■ **AIM OF THE TASK**:
Which lines of the entries contain the string "passing"? Please find them and copy them.

Dataset excerpts:
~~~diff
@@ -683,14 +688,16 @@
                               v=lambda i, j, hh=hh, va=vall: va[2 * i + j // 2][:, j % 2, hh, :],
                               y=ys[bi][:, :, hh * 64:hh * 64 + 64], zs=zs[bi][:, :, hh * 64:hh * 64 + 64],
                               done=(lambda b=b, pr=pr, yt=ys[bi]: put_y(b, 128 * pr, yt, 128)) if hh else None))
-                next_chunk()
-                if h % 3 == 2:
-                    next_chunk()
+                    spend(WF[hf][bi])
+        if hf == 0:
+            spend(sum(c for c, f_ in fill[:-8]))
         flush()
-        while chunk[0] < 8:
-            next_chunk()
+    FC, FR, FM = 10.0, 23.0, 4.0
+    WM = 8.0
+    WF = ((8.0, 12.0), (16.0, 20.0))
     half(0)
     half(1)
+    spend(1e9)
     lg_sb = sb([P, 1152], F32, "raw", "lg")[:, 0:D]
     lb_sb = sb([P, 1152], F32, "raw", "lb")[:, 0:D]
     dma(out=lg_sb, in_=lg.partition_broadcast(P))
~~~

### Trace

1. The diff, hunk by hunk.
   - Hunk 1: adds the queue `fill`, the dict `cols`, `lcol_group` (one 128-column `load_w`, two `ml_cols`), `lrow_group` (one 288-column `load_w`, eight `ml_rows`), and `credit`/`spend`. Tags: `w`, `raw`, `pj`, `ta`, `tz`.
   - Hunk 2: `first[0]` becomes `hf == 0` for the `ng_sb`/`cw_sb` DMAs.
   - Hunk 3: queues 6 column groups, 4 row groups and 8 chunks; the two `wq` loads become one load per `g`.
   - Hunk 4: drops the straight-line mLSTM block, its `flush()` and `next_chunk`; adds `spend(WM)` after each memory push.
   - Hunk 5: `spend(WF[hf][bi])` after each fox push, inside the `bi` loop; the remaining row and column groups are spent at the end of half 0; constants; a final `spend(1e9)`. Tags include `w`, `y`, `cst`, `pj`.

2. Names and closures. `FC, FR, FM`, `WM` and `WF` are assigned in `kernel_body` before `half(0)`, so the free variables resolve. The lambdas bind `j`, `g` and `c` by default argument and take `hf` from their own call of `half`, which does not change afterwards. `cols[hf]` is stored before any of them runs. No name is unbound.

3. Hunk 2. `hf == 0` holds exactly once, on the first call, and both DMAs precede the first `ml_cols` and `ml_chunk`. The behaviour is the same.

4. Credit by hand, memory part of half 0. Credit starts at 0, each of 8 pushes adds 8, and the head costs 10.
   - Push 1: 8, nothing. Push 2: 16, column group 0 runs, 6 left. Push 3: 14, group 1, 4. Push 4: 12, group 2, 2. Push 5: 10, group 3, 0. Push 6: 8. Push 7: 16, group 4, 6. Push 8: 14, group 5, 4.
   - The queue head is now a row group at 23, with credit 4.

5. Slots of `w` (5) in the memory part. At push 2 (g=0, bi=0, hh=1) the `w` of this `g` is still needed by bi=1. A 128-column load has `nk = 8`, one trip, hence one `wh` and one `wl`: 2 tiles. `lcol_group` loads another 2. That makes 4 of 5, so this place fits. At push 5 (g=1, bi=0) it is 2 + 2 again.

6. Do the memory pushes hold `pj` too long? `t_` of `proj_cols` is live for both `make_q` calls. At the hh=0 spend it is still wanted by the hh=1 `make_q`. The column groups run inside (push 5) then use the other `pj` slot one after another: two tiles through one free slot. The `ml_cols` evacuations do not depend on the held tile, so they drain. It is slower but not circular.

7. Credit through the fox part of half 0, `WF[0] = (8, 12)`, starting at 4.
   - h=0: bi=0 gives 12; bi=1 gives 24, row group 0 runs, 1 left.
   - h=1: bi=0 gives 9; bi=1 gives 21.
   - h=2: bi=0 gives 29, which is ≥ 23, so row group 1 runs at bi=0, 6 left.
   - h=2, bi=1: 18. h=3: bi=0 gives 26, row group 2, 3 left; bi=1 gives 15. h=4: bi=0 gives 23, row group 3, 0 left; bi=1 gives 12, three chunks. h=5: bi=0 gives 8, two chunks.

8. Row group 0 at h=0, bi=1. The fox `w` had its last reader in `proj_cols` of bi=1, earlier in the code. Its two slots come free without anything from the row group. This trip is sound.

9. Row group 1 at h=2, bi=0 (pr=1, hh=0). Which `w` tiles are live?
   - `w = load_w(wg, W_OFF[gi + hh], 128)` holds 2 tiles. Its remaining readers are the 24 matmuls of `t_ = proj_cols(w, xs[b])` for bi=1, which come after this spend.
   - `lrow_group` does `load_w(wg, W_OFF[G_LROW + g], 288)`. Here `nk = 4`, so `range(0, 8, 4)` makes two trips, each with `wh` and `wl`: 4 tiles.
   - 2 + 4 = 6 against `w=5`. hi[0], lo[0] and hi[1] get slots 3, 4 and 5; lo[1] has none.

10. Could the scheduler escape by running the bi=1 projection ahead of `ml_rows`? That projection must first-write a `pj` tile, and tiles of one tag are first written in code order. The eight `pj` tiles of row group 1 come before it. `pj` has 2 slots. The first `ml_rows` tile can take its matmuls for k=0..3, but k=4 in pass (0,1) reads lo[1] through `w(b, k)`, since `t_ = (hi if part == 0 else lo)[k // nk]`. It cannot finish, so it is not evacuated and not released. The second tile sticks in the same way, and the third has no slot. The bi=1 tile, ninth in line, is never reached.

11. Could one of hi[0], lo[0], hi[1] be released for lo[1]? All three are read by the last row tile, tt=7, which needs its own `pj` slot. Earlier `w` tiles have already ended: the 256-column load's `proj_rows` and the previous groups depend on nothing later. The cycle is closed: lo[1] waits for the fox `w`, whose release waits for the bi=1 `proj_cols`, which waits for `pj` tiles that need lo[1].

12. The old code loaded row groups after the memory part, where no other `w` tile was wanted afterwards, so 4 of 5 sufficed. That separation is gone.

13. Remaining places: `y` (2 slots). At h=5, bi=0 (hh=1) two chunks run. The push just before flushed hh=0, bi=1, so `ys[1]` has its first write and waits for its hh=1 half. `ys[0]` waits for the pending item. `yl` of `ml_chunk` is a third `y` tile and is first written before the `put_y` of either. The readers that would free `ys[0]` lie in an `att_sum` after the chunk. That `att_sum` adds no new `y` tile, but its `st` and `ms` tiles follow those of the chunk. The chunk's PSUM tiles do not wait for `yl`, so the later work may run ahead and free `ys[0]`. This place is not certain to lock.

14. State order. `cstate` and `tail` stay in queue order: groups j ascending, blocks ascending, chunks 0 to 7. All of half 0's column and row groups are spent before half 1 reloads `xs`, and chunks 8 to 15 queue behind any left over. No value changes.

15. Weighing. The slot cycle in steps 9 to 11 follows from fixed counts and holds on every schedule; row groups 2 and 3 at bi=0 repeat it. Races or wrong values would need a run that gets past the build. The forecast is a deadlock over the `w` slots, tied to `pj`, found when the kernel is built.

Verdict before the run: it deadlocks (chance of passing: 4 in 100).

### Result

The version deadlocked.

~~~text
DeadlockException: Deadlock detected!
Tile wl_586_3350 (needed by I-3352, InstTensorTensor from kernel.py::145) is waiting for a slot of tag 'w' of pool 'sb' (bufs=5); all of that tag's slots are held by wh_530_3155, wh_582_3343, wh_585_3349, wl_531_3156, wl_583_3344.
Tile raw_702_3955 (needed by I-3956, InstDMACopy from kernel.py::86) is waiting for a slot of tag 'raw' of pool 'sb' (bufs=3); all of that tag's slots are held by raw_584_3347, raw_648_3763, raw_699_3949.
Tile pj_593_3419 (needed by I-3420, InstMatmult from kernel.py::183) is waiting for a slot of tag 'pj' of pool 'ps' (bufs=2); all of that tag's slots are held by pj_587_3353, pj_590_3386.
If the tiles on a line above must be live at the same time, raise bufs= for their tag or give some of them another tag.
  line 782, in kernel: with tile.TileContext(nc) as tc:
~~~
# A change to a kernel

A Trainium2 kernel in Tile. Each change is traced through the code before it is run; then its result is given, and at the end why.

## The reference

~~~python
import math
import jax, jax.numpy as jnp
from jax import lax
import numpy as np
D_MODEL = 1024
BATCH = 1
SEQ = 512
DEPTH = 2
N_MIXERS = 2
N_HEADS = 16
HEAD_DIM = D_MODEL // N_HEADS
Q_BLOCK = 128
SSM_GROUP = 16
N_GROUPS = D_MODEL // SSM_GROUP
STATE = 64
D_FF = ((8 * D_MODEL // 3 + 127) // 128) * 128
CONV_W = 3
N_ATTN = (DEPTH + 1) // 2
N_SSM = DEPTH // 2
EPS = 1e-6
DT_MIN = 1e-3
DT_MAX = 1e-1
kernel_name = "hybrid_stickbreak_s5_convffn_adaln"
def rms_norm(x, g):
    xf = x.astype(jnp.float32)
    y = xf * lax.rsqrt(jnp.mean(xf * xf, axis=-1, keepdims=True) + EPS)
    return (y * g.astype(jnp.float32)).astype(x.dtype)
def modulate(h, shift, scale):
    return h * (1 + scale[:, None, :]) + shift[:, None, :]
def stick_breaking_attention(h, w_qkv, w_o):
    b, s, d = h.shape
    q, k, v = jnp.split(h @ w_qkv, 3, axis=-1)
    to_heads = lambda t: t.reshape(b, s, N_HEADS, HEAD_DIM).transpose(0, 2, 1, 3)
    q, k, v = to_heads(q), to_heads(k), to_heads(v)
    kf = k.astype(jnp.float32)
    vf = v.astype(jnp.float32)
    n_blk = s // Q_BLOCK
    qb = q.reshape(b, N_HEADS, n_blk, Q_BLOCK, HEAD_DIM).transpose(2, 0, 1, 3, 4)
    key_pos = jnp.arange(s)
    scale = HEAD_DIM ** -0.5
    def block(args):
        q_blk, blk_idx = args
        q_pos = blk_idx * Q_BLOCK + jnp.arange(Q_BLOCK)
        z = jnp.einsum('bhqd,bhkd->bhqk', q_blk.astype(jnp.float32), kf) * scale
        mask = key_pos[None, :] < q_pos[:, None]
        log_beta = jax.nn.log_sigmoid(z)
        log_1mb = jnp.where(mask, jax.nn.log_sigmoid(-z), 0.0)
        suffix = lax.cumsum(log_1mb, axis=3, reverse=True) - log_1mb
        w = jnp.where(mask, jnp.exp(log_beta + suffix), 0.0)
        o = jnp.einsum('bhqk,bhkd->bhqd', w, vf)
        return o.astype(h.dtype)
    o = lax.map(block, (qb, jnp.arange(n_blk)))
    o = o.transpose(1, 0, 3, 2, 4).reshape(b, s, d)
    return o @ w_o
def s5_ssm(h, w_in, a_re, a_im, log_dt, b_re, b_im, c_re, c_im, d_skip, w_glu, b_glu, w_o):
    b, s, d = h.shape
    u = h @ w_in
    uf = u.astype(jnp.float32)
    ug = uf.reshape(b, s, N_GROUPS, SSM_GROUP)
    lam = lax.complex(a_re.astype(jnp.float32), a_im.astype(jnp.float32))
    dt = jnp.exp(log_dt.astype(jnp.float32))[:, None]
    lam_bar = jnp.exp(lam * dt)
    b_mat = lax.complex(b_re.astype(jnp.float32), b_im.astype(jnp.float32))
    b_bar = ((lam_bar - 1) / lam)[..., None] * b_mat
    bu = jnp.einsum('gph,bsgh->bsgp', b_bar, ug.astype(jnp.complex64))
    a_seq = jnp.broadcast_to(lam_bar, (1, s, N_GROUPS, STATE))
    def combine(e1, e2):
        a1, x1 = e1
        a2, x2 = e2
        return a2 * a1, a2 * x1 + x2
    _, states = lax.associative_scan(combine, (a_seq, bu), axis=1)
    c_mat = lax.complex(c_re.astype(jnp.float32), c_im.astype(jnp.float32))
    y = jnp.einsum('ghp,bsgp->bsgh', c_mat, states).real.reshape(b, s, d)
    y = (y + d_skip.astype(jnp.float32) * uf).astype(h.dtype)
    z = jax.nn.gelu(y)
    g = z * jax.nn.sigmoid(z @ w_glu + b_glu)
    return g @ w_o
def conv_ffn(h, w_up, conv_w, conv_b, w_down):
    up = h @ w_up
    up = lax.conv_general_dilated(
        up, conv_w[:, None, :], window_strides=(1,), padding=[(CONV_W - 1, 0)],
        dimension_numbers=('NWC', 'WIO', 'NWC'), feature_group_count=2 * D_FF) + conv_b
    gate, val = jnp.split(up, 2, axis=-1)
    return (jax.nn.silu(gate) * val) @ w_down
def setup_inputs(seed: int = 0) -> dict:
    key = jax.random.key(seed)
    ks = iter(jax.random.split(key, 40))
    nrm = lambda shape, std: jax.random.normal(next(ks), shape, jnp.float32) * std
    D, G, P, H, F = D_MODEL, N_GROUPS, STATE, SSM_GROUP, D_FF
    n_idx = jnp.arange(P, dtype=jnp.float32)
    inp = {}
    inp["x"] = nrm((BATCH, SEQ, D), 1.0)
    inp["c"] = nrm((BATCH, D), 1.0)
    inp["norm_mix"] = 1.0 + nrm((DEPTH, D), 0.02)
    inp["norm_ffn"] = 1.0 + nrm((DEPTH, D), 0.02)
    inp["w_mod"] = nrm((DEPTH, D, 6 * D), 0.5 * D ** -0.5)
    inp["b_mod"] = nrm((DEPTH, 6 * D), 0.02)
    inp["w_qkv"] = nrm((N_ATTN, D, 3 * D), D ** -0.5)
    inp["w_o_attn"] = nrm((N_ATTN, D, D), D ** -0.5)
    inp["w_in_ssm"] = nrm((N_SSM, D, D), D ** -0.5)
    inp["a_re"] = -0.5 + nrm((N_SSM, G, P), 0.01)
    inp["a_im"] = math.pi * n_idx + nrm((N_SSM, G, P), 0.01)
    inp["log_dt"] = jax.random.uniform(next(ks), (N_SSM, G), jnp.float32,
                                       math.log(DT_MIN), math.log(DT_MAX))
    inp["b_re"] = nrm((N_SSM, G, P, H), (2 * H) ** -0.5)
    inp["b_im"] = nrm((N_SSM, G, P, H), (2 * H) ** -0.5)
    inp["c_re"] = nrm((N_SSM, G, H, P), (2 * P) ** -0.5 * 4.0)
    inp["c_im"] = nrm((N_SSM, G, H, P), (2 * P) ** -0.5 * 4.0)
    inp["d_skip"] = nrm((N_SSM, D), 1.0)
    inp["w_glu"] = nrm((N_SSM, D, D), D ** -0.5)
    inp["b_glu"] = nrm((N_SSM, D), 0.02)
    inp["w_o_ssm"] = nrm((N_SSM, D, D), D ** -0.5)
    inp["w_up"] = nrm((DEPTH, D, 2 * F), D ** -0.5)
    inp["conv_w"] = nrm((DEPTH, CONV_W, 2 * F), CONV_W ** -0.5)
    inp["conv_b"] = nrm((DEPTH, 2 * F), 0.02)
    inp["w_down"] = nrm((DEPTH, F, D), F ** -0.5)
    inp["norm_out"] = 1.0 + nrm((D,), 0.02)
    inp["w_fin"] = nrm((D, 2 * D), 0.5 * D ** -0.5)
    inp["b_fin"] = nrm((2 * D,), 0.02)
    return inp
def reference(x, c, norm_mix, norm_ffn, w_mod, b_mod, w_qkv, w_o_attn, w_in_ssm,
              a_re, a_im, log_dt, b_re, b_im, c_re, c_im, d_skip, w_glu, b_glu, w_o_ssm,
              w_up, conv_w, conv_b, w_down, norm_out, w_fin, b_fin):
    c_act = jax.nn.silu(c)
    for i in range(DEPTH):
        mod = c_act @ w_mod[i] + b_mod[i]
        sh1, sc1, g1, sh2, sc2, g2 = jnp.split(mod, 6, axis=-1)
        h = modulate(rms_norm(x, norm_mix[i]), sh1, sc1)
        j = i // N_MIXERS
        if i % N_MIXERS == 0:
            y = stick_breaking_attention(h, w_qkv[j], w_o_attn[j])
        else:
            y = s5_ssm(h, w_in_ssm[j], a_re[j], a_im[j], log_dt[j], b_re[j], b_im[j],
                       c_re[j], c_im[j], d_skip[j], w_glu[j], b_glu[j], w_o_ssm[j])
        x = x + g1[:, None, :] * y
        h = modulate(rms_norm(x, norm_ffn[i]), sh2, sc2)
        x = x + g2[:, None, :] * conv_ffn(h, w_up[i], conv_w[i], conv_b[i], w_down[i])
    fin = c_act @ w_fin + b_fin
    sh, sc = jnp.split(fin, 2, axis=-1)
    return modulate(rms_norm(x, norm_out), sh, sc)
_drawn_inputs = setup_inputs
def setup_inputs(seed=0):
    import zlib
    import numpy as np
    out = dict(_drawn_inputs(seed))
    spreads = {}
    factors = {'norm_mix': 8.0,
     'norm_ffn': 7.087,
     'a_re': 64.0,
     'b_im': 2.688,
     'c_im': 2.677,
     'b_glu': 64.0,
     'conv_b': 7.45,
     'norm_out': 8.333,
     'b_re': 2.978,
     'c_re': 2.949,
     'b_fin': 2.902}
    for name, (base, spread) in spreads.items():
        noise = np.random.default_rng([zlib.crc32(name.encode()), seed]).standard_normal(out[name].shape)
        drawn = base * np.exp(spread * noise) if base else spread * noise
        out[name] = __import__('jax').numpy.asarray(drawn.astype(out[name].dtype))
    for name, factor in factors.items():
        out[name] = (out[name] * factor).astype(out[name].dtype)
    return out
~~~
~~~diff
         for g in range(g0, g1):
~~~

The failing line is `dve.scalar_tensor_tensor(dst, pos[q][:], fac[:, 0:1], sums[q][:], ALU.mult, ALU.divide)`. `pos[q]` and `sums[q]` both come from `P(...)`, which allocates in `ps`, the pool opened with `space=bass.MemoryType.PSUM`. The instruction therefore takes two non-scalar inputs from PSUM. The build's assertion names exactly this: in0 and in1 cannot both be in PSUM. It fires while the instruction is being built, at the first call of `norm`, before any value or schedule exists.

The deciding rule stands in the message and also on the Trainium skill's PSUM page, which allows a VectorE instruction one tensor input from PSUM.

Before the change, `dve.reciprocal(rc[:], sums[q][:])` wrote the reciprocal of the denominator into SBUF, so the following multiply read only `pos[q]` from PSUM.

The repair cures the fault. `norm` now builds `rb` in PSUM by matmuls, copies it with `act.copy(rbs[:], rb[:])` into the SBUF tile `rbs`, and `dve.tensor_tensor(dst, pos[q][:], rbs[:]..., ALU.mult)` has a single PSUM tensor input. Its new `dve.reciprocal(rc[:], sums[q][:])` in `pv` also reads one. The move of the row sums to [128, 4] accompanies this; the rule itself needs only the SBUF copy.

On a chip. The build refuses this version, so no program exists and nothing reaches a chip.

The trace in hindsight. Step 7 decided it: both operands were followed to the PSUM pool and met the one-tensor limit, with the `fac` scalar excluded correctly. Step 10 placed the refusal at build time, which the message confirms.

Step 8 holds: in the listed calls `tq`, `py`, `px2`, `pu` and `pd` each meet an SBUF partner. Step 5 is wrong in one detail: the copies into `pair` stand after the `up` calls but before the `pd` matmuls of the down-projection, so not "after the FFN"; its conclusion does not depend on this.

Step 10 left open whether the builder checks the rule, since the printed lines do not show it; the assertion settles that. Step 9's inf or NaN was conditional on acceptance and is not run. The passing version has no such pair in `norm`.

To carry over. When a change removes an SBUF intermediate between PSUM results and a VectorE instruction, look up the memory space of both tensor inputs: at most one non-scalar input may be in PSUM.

■ **EXERCISE ANSWER**:
Verdict before the run: it deadlocks (chance of passing: 4 in 100).
Step 10 left open whether the builder checks the rule, since the printed lines do not show it; the assertion settles that. Step 9's inf or NaN was conditional on acceptance and is not run. The passing version has no such pair in `norm`.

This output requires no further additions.